◆ Instructions to follow
A bare number is all that is needed: how many lines below contain the string "packets"?

◆ Saved data entries
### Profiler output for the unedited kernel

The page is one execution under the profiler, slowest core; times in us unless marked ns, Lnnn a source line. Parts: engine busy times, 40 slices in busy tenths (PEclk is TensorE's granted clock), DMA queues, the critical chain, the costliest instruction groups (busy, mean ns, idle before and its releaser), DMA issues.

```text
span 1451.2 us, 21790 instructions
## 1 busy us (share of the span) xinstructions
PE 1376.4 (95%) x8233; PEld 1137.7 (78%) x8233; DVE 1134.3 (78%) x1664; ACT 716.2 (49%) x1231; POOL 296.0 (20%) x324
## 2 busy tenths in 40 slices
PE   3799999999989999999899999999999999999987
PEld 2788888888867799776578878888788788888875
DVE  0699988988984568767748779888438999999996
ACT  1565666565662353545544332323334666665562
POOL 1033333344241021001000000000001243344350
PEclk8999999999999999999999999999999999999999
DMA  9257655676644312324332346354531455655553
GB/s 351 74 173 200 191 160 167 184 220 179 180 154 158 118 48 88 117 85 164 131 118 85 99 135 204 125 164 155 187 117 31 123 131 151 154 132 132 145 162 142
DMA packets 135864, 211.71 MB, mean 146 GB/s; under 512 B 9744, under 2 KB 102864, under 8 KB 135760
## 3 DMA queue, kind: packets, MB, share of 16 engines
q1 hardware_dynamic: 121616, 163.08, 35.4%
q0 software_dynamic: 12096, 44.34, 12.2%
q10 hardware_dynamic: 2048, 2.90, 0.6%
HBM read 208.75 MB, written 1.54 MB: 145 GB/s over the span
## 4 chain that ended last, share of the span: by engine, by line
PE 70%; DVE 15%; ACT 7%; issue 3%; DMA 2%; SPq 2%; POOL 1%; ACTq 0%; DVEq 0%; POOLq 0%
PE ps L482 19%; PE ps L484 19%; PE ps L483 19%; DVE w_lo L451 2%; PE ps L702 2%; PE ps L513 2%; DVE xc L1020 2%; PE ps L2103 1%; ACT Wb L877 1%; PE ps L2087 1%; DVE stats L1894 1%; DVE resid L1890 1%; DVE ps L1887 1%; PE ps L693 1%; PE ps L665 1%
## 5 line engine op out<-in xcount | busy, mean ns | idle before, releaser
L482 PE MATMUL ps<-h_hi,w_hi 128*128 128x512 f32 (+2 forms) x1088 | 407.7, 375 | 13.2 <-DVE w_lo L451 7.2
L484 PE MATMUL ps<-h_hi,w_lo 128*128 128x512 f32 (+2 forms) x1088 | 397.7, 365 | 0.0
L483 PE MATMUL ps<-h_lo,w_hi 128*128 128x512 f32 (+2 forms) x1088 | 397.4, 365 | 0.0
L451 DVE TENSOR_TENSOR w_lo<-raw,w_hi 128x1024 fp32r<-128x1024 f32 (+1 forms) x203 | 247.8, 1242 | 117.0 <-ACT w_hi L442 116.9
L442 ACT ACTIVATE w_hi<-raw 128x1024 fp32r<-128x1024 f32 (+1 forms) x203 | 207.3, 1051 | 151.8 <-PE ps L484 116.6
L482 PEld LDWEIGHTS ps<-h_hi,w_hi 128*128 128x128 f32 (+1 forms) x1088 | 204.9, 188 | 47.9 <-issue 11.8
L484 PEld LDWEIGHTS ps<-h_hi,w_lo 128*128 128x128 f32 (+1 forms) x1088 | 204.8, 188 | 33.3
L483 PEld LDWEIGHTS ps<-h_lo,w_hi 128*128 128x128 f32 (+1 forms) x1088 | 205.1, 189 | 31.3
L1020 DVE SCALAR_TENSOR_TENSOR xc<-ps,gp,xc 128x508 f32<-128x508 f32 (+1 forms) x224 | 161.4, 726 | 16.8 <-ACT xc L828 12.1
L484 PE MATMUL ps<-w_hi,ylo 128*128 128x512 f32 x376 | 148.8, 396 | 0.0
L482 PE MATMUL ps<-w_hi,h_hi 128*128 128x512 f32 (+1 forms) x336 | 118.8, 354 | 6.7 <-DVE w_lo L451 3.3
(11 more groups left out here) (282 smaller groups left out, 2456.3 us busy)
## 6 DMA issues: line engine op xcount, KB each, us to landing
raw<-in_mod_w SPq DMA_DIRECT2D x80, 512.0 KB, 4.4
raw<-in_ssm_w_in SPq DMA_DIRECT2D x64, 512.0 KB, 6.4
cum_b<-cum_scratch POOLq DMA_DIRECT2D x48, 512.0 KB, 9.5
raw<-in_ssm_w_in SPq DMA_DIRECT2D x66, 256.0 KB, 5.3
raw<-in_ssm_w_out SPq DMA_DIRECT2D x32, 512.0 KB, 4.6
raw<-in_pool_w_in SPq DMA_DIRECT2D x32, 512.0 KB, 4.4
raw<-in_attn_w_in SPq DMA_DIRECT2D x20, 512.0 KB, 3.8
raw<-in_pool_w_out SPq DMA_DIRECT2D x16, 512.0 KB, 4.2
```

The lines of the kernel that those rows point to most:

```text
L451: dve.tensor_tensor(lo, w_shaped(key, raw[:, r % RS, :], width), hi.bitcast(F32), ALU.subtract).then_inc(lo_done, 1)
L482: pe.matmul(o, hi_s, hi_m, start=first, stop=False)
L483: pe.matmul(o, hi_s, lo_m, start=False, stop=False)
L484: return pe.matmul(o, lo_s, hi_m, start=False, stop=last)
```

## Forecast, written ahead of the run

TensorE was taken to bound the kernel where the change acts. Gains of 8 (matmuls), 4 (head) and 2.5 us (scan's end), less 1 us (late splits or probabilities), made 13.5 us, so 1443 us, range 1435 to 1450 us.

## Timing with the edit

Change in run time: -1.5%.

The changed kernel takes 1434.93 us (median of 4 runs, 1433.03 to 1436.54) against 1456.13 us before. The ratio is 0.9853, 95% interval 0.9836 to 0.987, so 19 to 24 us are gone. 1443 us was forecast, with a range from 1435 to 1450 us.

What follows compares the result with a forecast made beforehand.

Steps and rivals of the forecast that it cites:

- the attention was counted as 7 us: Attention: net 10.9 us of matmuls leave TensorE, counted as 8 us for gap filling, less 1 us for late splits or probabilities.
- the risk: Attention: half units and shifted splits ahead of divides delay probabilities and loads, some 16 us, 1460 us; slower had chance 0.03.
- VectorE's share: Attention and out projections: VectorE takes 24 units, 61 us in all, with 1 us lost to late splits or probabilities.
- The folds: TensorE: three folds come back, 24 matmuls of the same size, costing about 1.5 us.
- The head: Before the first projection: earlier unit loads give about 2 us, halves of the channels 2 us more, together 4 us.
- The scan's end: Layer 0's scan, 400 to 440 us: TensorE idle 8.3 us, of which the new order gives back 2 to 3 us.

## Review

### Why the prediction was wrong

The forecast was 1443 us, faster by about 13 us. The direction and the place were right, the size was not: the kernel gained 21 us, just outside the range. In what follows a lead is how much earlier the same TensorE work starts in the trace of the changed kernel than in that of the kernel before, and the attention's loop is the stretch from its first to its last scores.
* * *
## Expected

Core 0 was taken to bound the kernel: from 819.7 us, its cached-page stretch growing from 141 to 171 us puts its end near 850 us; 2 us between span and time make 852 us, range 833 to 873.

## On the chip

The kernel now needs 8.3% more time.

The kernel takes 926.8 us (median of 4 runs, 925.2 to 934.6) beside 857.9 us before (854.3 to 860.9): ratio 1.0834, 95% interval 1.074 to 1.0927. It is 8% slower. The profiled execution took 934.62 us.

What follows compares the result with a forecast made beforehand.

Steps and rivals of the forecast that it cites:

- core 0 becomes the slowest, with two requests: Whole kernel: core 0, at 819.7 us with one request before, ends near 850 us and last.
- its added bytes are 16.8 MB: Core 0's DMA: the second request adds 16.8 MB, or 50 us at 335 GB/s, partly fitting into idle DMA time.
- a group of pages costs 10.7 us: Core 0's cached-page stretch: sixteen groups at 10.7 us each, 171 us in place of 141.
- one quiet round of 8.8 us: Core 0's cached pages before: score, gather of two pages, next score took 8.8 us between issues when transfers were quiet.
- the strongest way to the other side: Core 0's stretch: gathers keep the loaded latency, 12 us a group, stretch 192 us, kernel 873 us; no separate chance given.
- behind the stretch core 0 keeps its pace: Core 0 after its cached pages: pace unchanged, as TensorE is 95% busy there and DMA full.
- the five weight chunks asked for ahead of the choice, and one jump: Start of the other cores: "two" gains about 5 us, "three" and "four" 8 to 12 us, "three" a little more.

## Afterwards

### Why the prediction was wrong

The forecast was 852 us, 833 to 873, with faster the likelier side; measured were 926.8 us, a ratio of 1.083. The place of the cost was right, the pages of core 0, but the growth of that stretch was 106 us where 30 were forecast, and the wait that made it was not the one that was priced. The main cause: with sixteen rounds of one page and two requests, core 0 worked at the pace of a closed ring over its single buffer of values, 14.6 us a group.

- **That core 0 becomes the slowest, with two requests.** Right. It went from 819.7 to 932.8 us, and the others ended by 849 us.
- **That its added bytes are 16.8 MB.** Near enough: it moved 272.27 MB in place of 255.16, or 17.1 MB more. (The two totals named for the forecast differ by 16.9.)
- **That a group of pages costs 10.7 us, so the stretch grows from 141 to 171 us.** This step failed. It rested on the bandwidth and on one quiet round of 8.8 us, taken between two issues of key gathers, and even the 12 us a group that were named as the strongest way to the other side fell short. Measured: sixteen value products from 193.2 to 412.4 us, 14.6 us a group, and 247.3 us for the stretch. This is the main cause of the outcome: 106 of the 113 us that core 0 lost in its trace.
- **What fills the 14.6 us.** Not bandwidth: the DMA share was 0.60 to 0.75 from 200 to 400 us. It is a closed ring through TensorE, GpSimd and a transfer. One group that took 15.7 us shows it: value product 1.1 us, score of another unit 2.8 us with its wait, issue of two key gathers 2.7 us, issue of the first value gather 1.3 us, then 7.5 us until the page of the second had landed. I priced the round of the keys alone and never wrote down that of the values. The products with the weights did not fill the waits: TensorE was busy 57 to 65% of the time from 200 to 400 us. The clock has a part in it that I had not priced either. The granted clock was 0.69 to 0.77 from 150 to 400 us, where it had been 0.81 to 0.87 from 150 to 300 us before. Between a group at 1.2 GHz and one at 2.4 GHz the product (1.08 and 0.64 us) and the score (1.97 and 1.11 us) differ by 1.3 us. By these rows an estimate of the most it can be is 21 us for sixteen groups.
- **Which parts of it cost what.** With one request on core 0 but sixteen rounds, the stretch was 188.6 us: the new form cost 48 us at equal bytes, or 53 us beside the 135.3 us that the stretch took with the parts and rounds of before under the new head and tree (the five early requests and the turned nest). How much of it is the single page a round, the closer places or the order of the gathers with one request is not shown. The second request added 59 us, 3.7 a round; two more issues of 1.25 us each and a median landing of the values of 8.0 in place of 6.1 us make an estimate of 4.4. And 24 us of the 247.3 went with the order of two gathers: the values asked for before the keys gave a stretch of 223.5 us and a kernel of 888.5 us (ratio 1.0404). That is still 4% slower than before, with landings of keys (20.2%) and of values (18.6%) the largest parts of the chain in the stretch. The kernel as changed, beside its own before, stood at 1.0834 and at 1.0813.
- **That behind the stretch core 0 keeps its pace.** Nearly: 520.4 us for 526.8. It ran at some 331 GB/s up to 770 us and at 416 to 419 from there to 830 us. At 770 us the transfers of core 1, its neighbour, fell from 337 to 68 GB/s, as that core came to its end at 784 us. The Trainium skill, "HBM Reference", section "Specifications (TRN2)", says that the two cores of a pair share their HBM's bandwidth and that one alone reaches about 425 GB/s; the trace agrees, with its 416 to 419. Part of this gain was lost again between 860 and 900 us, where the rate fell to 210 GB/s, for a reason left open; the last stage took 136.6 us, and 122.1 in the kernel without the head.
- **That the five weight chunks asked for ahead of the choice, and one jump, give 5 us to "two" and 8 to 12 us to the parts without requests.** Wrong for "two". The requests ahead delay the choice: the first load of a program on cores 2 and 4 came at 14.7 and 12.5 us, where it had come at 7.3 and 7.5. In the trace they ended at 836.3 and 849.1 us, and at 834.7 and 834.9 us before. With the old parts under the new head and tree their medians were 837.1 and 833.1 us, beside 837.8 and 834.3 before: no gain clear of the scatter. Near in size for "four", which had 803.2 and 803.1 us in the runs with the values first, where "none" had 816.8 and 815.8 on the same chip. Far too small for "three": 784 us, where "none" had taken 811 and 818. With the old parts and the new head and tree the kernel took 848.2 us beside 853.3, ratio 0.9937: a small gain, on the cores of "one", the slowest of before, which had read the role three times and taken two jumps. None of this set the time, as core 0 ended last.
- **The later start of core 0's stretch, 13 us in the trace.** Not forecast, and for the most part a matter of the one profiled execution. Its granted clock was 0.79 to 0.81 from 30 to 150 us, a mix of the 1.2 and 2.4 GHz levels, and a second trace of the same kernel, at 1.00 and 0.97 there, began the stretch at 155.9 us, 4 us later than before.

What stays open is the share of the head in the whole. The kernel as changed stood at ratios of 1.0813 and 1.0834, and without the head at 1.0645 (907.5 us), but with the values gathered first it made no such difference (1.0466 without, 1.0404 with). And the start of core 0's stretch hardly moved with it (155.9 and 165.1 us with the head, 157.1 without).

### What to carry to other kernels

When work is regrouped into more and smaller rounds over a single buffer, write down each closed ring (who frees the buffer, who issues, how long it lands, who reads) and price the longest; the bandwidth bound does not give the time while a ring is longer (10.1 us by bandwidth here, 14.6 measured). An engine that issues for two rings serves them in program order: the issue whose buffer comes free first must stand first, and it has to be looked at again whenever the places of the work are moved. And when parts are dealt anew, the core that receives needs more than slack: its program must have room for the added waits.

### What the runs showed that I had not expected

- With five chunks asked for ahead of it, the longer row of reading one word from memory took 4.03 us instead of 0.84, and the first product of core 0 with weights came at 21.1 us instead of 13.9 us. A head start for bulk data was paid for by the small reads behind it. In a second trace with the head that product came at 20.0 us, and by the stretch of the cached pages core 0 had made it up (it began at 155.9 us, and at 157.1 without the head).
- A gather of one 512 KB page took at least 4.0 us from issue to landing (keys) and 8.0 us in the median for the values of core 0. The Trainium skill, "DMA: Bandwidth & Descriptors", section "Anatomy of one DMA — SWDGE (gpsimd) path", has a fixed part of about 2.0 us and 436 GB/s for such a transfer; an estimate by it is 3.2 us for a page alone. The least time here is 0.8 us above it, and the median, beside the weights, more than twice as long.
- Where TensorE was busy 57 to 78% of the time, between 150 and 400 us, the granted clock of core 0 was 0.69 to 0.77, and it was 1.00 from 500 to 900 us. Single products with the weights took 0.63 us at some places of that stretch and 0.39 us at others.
...
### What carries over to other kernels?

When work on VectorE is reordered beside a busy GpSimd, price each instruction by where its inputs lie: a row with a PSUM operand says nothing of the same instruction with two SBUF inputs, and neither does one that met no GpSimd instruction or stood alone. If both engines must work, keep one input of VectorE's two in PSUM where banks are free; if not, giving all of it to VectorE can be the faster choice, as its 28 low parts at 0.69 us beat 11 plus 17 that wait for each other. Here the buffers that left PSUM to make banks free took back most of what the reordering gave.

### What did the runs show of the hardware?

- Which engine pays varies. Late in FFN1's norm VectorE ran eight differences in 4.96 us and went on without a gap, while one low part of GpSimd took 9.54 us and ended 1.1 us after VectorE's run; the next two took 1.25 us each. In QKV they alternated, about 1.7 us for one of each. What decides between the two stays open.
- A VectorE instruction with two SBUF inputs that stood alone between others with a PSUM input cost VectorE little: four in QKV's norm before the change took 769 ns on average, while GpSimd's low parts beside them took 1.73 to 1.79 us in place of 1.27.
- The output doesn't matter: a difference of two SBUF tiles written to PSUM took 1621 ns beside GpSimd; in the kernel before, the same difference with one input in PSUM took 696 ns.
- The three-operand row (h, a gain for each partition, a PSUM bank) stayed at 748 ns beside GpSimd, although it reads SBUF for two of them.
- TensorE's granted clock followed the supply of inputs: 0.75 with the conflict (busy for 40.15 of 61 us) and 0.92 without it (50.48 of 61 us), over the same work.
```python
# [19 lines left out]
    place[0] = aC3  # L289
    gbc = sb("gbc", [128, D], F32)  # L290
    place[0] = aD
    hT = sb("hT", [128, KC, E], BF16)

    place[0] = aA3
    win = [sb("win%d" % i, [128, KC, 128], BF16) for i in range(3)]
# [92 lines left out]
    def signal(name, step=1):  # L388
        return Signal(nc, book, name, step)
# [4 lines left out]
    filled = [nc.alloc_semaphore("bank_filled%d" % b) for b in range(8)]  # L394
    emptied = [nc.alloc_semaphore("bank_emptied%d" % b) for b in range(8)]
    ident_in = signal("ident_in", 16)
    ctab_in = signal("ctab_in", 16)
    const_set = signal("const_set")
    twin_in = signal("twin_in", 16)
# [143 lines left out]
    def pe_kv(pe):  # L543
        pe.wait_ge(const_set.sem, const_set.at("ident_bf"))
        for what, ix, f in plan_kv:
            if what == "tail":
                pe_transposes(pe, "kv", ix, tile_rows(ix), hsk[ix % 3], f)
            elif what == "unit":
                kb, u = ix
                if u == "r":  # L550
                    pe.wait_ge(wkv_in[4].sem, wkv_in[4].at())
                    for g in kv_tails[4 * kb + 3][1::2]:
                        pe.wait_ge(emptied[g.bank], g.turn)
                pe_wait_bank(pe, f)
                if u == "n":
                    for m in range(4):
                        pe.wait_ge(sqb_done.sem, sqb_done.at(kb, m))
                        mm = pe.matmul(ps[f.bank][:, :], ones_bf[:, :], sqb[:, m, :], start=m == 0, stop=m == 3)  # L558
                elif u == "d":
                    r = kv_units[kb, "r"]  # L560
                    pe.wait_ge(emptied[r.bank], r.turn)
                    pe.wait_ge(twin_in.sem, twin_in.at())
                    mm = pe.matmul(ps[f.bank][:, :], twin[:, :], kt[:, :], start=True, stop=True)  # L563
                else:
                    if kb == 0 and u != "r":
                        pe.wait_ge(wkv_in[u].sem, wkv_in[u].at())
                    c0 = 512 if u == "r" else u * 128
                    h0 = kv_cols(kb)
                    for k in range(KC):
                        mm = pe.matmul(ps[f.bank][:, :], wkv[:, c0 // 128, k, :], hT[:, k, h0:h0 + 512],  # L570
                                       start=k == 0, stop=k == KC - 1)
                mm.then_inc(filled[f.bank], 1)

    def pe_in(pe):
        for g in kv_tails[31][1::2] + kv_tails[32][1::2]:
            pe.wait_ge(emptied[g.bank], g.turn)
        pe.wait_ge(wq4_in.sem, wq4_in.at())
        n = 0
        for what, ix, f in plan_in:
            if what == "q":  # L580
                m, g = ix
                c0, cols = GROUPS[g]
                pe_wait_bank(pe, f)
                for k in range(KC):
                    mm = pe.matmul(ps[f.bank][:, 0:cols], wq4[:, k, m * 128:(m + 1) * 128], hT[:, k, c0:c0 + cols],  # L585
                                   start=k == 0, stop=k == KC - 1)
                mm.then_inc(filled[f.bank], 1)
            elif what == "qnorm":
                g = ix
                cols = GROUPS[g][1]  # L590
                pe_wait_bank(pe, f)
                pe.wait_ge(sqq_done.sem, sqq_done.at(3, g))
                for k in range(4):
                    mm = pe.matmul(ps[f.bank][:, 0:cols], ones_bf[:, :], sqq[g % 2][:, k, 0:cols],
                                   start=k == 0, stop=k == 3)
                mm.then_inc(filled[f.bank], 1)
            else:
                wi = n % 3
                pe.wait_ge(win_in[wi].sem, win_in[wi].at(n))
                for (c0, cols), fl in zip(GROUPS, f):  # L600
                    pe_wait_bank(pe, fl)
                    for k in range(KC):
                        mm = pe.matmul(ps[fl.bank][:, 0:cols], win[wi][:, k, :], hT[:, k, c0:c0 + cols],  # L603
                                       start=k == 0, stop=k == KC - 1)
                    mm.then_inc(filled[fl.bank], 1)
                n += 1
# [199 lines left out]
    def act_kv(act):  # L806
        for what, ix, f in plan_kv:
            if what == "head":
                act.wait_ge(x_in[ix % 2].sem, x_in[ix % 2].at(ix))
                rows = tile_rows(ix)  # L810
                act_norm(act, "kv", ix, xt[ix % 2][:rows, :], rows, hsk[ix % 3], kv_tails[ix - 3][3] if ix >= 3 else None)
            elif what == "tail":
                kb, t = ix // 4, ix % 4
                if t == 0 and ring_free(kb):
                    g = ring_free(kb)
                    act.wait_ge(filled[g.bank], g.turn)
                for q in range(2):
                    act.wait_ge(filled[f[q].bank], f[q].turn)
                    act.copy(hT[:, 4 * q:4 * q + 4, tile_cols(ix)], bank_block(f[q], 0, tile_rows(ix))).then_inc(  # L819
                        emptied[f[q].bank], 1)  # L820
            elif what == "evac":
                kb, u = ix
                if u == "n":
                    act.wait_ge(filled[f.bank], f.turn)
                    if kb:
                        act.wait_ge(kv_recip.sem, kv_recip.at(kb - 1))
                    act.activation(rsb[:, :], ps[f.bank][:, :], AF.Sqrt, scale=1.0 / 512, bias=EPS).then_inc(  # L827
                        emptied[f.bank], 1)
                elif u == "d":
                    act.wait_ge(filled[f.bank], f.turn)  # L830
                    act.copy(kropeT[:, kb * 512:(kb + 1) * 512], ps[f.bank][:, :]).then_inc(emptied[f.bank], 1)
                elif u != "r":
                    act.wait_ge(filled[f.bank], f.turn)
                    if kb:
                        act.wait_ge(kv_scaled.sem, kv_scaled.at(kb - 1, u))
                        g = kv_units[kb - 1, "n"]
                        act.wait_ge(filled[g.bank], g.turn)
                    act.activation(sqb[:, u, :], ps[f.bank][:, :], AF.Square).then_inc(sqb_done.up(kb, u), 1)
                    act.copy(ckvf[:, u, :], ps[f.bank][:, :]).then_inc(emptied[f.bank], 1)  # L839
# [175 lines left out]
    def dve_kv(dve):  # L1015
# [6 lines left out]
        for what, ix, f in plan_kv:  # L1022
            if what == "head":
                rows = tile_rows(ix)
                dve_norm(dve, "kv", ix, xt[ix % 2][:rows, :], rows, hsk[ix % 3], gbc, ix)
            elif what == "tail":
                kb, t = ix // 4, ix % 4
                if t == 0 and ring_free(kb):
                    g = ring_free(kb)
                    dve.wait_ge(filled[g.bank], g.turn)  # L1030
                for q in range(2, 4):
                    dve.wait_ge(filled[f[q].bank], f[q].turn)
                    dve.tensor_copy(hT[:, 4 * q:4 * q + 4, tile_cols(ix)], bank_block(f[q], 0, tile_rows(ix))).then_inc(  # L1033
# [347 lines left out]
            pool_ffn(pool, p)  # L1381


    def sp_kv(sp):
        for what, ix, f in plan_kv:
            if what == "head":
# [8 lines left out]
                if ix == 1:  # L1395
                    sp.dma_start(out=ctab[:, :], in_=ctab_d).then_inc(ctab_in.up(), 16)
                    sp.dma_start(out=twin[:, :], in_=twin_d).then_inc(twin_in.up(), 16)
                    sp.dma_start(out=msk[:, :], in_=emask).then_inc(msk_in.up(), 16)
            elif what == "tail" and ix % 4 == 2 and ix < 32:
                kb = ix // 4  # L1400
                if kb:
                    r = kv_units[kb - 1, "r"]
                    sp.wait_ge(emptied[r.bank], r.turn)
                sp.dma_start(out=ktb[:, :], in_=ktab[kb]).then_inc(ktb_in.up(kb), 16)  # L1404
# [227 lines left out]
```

◆ Exercise solution
2